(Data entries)
---

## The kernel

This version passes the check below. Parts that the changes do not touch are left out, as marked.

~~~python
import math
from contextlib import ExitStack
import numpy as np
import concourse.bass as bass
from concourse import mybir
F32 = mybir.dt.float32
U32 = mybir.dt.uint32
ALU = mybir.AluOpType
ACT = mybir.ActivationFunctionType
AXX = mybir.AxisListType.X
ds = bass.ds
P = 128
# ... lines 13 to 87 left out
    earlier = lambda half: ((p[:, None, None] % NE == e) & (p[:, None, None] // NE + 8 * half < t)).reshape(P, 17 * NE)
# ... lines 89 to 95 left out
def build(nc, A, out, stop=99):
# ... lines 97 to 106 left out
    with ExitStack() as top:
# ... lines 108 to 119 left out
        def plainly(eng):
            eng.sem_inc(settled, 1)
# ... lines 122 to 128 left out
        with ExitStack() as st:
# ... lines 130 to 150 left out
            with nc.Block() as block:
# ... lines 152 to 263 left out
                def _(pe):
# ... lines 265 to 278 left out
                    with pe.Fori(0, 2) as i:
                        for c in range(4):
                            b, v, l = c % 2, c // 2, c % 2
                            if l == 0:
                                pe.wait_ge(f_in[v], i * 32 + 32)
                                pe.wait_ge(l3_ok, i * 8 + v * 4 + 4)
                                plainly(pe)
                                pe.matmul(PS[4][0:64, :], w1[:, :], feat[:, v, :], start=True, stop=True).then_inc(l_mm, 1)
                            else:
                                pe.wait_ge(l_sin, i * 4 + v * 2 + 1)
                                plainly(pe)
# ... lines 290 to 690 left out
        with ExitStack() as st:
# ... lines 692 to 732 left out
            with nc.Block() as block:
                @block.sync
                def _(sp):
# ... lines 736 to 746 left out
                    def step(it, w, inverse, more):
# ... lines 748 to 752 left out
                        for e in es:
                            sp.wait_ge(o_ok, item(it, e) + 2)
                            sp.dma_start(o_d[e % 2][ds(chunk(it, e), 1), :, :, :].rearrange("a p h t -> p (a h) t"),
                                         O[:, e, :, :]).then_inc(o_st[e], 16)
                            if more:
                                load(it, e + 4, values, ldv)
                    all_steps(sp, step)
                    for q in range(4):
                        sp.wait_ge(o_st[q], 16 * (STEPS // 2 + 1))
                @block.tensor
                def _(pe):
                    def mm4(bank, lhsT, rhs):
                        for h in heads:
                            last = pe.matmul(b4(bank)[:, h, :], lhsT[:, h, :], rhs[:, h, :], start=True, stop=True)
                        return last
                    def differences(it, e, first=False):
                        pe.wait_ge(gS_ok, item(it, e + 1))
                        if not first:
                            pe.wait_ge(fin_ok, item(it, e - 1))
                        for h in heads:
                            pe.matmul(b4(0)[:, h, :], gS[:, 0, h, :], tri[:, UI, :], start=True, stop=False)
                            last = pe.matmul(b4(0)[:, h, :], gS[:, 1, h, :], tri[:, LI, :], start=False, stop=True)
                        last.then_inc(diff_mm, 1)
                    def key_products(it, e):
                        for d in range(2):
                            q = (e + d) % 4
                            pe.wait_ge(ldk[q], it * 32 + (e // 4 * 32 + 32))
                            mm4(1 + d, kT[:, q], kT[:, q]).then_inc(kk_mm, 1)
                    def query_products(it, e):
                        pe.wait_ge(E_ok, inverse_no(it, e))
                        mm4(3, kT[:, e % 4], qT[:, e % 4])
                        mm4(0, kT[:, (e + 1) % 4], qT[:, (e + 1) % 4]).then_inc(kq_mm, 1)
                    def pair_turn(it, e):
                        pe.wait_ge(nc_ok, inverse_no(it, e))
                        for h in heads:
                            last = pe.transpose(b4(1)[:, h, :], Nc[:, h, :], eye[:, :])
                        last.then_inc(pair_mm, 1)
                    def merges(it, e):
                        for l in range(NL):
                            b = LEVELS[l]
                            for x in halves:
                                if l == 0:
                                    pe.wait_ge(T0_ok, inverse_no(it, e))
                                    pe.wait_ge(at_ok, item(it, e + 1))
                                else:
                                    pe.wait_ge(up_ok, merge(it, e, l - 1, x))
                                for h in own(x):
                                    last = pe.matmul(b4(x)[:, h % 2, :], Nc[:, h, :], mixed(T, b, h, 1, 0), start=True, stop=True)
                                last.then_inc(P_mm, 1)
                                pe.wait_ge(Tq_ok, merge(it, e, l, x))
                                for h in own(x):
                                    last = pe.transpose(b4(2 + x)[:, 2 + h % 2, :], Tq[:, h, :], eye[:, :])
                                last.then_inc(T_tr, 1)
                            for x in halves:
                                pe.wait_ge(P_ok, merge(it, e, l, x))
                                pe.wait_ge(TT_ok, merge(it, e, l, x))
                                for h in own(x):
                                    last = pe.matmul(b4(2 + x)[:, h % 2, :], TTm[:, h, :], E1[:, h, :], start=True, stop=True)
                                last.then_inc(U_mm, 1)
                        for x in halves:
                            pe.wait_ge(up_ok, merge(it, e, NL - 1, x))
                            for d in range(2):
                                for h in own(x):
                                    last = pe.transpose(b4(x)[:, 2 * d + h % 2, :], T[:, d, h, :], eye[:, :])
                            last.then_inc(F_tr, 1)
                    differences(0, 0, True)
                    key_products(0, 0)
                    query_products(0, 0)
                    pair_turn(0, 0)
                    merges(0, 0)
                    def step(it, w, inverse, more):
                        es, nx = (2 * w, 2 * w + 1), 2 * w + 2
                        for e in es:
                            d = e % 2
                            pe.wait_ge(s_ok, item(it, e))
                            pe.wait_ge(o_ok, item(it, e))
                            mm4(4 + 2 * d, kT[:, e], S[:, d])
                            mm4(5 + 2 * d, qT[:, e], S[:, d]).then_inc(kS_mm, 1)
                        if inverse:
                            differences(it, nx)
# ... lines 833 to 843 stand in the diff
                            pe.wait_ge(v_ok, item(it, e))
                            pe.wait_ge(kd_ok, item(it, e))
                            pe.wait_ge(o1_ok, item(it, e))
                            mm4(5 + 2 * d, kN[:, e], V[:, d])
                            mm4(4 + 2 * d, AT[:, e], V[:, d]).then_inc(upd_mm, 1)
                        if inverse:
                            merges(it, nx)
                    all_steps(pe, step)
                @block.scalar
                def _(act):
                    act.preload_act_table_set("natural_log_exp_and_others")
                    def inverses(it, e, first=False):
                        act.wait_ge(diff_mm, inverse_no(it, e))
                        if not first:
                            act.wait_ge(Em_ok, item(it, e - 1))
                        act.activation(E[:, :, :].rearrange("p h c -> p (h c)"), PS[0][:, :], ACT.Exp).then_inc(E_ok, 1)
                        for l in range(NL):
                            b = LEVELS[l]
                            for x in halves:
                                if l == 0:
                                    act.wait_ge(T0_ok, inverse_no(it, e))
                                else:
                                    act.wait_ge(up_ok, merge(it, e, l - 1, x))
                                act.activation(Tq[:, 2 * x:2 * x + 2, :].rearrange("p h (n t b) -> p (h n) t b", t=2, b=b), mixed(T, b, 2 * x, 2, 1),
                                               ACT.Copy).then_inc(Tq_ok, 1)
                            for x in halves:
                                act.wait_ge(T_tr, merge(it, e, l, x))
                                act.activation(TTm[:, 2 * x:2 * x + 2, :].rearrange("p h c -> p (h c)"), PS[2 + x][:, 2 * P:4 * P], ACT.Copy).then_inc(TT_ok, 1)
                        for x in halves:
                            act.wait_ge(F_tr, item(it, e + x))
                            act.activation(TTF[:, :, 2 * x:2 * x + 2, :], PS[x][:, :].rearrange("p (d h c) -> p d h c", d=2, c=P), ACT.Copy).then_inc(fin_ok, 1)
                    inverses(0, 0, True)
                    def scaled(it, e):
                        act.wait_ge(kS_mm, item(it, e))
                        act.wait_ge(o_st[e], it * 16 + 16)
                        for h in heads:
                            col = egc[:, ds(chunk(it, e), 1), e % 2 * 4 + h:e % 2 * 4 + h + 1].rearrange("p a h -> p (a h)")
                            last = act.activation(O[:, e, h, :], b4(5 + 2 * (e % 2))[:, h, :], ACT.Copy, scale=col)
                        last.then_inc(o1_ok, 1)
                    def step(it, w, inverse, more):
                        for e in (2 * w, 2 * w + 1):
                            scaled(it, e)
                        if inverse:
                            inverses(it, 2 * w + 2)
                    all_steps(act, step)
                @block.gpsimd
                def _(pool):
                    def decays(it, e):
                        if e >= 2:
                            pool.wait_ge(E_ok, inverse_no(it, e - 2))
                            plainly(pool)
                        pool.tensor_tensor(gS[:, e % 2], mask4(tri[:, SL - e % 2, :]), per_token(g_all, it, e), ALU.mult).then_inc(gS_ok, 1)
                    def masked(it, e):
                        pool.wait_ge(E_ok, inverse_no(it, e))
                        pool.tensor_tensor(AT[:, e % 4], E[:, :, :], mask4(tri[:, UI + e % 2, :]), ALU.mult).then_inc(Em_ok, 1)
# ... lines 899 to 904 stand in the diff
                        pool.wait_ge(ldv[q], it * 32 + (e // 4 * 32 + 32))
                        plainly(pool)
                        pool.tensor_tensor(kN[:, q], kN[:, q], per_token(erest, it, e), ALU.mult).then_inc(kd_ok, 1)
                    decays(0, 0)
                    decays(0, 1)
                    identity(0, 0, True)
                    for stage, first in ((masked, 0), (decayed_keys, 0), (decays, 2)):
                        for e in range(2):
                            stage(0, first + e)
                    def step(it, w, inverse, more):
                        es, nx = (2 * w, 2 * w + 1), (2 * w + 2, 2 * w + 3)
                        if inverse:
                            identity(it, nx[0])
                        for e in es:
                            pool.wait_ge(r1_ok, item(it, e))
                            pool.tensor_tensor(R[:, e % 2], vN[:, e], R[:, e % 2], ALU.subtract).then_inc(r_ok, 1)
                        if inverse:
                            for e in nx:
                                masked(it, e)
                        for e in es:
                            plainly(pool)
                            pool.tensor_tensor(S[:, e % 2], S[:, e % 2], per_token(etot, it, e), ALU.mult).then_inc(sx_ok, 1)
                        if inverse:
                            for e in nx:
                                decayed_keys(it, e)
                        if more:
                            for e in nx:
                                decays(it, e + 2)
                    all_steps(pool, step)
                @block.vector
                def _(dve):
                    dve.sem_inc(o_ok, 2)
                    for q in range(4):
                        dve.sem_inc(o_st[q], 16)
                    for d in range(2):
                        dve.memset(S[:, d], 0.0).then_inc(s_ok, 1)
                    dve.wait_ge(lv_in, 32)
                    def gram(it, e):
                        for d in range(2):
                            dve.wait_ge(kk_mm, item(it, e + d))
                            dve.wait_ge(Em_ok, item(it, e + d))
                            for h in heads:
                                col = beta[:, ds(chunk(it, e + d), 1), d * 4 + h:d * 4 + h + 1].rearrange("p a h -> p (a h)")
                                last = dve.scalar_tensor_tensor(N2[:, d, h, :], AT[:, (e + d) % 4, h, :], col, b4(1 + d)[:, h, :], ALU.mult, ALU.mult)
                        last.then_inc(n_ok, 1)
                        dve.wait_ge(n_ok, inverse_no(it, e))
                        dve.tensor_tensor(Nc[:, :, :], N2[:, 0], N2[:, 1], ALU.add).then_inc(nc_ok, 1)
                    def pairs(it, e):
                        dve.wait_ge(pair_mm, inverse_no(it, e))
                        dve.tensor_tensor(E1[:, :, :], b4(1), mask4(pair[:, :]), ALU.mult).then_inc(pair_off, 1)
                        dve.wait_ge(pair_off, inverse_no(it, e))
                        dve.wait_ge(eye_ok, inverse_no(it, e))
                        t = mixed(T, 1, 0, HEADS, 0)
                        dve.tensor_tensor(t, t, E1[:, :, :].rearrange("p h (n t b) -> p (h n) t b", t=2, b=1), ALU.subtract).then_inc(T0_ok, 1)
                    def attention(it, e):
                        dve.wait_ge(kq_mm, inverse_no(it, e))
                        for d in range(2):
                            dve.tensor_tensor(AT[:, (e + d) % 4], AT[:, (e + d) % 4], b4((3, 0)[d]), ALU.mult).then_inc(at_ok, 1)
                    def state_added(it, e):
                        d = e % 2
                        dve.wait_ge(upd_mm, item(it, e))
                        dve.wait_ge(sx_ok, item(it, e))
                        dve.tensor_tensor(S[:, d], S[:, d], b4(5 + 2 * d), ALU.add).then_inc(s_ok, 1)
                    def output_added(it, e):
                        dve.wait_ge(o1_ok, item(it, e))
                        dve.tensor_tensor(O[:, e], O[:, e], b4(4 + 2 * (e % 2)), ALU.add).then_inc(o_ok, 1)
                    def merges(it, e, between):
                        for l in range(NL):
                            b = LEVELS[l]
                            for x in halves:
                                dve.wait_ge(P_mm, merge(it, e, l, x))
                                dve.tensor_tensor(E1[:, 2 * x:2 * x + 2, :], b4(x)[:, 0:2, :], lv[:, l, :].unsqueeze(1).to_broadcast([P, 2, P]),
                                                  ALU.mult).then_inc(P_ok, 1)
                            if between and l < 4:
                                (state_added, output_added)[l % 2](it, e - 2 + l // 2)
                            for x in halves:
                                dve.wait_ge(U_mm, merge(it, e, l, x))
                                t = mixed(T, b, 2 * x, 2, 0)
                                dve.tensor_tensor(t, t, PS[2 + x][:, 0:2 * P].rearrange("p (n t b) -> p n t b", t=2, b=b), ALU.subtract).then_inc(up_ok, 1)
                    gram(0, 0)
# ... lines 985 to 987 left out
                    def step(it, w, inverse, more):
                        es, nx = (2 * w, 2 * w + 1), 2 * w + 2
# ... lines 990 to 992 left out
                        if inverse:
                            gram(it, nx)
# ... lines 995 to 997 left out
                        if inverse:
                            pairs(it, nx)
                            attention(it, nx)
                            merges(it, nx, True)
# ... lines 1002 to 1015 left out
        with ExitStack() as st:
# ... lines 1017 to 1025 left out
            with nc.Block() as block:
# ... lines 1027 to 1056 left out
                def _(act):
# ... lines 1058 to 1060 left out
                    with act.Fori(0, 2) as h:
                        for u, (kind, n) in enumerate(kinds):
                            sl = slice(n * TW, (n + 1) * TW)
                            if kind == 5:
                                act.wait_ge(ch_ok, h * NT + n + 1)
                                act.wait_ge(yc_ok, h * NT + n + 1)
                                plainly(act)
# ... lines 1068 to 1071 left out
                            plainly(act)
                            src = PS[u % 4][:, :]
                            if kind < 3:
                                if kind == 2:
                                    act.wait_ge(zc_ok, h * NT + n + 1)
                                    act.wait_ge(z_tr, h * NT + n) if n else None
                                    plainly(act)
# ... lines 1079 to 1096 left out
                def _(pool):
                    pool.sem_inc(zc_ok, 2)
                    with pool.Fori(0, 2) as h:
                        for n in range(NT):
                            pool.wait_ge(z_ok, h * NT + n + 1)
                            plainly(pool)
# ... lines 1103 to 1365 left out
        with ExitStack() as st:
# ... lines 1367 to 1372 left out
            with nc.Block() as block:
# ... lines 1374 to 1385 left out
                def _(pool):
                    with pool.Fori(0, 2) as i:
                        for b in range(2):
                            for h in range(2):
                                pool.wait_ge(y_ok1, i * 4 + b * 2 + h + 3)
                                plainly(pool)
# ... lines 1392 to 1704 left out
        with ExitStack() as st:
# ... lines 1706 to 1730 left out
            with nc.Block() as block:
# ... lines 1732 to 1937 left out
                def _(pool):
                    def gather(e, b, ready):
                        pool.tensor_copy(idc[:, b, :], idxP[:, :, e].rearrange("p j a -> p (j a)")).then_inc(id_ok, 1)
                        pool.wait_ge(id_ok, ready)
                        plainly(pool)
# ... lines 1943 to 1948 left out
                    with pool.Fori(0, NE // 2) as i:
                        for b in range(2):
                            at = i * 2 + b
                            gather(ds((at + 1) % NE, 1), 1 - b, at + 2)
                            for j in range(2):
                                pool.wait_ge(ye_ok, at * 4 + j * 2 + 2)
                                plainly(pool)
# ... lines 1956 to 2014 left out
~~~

---

▸ Work to complete: Take the lines above from the one containing "decays(it, e +" to the one containing "t = mixed(T, 1, 0, HEADS, 0)" and retype them exactly, both ends included, with nothing added.

▸ Answer box:
                                decays(it, e + 2)
                    all_steps(pool, step)
                @block.vector
                def _(dve):
                    dve.sem_inc(o_ok, 2)
                    for q in range(4):
                        dve.sem_inc(o_st[q], 16)
                    for d in range(2):
                        dve.memset(S[:, d], 0.0).then_inc(s_ok, 1)
                    dve.wait_ge(lv_in, 32)
                    def gram(it, e):
                        for d in range(2):
                            dve.wait_ge(kk_mm, item(it, e + d))
                            dve.wait_ge(Em_ok, item(it, e + d))
                            for h in heads:
                                col = beta[:, ds(chunk(it, e + d), 1), d * 4 + h:d * 4 + h + 1].rearrange("p a h -> p (a h)")
                                last = dve.scalar_tensor_tensor(N2[:, d, h, :], AT[:, (e + d) % 4, h, :], col, b4(1 + d)[:, h, :], ALU.mult, ALU.mult)
                        last.then_inc(n_ok, 1)
                        dve.wait_ge(n_ok, inverse_no(it, e))
                        dve.tensor_tensor(Nc[:, :, :], N2[:, 0], N2[:, 1], ALU.add).then_inc(nc_ok, 1)
                    def pairs(it, e):
                        dve.wait_ge(pair_mm, inverse_no(it, e))
                        dve.tensor_tensor(E1[:, :, :], b4(1), mask4(pair[:, :]), ALU.mult).then_inc(pair_off, 1)
                        dve.wait_ge(pair_off, inverse_no(it, e))
                        dve.wait_ge(eye_ok, inverse_no(it, e))
                        t = mixed(T, 1, 0, HEADS, 0)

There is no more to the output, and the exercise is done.